***** Records for this exercise

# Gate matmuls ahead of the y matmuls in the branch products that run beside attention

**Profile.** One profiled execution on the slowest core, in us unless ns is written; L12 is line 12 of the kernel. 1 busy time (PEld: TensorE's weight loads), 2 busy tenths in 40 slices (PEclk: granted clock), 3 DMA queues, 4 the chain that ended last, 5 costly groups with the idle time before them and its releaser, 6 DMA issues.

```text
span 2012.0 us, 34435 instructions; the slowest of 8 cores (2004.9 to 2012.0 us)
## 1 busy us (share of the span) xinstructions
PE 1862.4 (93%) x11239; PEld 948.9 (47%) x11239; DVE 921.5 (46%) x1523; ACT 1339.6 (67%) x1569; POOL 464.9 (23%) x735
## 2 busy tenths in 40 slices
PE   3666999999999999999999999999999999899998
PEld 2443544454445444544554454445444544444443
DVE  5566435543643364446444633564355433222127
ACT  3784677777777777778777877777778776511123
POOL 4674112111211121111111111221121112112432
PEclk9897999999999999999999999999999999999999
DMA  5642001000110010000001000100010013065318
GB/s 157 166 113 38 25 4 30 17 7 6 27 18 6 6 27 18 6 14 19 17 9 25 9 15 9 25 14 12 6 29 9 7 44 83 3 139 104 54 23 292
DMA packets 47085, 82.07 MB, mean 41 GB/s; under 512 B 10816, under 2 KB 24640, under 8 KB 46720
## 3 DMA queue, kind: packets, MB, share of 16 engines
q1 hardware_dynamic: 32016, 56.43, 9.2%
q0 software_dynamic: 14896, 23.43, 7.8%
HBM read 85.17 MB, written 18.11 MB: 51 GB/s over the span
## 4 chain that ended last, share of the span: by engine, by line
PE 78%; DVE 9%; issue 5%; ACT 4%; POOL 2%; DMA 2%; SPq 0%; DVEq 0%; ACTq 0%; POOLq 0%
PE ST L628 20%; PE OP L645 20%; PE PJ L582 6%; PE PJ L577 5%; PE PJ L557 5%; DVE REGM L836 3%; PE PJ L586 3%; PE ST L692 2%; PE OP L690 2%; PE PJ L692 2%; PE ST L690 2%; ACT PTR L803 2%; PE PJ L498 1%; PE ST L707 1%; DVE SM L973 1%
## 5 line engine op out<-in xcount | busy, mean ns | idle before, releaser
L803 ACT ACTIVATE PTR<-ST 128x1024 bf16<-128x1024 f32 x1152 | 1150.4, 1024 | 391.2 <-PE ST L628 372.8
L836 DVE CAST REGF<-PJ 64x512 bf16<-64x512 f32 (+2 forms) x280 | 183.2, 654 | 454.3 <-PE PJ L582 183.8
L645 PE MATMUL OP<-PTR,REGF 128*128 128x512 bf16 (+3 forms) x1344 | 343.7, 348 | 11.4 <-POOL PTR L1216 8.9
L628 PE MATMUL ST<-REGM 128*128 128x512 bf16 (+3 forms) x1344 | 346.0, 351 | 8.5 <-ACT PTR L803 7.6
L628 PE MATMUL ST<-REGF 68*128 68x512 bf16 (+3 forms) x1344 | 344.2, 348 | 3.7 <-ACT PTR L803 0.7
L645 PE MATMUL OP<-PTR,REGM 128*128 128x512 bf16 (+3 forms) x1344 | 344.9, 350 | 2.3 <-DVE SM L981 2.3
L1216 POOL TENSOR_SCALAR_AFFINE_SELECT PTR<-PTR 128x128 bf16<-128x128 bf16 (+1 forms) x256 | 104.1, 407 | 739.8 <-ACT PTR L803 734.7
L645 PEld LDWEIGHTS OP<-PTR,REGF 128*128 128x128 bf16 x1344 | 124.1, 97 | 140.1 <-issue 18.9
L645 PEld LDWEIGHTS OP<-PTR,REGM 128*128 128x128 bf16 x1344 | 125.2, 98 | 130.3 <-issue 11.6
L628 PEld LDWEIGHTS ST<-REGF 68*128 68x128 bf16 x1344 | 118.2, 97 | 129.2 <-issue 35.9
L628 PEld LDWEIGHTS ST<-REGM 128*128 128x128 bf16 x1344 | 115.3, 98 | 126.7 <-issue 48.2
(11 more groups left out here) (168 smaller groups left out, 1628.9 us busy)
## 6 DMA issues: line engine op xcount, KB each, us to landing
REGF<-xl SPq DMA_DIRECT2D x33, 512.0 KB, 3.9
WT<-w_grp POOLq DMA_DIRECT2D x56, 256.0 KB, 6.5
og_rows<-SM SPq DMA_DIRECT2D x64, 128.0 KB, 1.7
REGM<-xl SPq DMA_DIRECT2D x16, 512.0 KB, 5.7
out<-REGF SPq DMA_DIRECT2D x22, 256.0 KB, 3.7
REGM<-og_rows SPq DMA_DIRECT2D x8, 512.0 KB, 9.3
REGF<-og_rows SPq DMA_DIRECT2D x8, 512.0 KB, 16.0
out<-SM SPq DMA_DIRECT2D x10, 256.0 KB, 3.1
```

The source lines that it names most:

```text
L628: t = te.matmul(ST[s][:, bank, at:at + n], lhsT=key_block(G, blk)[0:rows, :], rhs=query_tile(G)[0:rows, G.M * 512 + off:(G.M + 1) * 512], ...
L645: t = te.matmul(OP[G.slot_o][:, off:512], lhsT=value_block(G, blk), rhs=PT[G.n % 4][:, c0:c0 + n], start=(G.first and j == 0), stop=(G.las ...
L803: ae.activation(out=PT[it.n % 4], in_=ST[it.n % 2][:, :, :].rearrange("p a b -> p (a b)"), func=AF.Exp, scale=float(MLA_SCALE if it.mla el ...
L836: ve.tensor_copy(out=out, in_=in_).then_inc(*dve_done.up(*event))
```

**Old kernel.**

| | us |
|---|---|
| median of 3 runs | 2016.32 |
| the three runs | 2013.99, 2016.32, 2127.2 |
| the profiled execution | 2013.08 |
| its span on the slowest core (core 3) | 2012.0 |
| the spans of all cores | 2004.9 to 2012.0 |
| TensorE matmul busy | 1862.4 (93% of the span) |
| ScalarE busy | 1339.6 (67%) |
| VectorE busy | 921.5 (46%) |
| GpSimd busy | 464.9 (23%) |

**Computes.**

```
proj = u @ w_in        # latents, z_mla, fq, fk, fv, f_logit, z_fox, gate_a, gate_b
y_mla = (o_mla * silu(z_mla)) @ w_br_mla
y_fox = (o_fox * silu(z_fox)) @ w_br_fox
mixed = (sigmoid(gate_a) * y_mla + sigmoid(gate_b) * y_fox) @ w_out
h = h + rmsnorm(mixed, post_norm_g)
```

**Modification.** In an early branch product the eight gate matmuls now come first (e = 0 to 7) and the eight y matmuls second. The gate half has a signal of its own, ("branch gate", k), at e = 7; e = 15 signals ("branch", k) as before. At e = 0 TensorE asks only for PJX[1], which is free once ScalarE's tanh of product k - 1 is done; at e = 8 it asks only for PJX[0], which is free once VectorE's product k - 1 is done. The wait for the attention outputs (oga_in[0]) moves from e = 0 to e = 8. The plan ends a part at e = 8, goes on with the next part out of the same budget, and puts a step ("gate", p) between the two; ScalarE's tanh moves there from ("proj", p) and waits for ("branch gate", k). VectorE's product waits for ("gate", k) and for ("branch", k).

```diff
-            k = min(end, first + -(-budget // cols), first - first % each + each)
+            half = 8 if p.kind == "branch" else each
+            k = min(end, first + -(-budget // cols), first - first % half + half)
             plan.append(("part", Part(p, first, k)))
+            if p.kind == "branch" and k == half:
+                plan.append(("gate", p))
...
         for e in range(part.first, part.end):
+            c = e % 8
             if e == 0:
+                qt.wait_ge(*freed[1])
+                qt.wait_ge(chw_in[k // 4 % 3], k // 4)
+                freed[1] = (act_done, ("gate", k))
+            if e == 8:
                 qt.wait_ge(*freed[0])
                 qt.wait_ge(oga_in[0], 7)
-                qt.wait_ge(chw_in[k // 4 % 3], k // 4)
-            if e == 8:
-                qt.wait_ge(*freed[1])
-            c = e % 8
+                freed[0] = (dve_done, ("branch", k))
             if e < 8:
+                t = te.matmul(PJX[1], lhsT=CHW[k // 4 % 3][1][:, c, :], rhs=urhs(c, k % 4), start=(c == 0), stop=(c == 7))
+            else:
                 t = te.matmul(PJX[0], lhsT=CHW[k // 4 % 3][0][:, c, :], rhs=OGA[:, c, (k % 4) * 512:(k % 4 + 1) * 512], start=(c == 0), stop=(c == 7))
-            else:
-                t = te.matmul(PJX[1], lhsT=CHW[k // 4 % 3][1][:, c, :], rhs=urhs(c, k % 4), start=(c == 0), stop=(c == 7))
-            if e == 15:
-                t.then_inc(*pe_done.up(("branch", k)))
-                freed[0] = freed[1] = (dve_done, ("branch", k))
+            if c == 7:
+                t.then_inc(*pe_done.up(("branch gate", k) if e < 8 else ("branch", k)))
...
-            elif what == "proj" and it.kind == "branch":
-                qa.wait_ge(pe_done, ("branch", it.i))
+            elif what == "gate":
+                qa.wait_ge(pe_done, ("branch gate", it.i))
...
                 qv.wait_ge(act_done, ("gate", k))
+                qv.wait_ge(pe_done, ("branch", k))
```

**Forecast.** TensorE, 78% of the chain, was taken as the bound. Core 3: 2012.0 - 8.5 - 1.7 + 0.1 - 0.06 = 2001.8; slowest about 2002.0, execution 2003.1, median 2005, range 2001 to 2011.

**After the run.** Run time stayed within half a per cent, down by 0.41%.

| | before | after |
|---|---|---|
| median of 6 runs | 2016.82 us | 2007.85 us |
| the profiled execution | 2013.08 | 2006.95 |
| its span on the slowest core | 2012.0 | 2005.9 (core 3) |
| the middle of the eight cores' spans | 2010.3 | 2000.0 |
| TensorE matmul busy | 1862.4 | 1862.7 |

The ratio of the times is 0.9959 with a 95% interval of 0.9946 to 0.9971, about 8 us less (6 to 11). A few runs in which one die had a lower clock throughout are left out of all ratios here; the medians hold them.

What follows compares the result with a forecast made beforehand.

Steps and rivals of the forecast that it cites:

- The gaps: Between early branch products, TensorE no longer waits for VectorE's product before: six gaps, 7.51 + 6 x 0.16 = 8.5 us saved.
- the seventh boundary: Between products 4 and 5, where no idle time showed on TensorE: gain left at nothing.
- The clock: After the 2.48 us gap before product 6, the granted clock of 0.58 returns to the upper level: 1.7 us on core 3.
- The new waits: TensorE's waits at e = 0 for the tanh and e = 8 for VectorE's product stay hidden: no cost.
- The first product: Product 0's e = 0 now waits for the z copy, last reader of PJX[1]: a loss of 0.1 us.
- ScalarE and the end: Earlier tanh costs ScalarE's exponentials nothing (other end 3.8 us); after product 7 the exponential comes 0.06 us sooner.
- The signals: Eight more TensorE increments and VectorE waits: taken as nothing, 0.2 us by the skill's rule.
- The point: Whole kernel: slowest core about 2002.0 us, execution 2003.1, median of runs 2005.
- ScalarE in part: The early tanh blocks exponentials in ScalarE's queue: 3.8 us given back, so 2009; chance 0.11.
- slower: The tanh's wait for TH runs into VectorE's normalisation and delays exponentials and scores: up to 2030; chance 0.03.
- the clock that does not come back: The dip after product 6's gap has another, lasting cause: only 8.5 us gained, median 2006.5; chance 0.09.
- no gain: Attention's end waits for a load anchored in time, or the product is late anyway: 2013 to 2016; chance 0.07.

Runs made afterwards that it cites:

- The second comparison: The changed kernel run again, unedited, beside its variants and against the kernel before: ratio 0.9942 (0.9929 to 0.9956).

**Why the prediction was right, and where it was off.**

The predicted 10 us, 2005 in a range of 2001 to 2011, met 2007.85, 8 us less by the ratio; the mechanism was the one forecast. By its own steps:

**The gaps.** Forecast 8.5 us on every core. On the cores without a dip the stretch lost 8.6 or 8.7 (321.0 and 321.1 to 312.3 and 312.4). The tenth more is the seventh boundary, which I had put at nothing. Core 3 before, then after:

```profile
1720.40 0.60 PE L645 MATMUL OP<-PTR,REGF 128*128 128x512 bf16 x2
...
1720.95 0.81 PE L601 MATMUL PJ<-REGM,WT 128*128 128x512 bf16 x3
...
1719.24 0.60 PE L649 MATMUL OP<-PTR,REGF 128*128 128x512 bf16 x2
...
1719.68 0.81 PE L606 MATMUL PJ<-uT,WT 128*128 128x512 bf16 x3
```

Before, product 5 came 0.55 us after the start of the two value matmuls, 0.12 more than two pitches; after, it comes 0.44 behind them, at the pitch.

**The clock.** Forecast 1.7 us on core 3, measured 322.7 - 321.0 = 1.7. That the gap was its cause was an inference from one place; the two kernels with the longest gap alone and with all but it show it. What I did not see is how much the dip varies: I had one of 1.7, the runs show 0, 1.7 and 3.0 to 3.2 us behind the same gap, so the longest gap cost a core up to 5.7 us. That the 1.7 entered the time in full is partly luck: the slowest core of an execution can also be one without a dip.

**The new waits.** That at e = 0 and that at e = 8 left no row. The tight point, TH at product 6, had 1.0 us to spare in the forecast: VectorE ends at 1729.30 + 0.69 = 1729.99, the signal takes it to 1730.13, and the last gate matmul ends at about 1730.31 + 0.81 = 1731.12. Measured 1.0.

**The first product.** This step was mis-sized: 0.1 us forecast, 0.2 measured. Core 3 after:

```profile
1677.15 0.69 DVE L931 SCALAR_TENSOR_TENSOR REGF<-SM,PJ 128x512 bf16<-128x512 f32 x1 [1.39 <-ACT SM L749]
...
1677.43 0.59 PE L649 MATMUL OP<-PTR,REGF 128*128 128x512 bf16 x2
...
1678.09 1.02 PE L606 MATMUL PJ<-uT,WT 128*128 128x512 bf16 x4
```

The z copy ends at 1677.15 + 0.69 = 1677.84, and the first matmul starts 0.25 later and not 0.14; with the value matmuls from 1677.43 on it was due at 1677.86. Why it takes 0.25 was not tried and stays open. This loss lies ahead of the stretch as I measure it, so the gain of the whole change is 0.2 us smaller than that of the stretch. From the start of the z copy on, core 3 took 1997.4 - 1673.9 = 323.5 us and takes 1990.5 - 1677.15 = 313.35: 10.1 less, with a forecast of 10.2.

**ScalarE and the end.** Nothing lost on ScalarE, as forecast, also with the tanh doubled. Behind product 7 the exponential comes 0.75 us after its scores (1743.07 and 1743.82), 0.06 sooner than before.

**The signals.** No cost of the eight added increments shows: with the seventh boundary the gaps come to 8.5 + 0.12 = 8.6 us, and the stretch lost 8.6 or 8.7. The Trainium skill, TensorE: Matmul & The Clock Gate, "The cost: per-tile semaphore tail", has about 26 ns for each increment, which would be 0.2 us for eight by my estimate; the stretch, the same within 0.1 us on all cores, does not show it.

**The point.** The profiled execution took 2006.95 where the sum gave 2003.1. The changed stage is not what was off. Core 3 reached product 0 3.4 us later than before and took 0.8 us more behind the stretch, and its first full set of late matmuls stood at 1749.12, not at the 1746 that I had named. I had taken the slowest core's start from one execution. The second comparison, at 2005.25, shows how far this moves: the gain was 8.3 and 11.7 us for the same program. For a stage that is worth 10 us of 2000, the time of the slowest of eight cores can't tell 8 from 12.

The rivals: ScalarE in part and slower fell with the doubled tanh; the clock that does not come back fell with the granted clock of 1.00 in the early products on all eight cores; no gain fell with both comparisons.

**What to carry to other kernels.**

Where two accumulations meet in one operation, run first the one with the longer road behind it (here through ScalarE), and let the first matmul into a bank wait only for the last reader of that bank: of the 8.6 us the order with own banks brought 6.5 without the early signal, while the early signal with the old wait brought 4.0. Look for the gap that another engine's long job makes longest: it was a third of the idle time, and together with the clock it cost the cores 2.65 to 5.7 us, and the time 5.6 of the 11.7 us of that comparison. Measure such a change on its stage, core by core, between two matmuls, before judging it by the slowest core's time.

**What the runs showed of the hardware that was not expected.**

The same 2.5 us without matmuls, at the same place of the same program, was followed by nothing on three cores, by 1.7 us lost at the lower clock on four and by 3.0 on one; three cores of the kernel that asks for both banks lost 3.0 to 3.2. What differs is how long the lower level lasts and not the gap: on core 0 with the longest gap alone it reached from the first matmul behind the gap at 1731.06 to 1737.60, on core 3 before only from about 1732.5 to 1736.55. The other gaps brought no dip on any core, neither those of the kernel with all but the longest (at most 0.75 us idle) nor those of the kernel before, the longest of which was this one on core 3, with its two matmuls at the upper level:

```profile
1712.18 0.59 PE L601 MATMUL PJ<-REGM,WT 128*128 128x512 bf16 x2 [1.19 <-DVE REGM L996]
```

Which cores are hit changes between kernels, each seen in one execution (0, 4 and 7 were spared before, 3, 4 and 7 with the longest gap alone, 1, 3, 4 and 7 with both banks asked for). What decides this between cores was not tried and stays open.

**********

To do ▸
Wherever a line holds the word "elif", copy that line out of the entries above.

Response ▸
-            elif what == "proj" and it.kind == "branch":
+            elif what == "gate":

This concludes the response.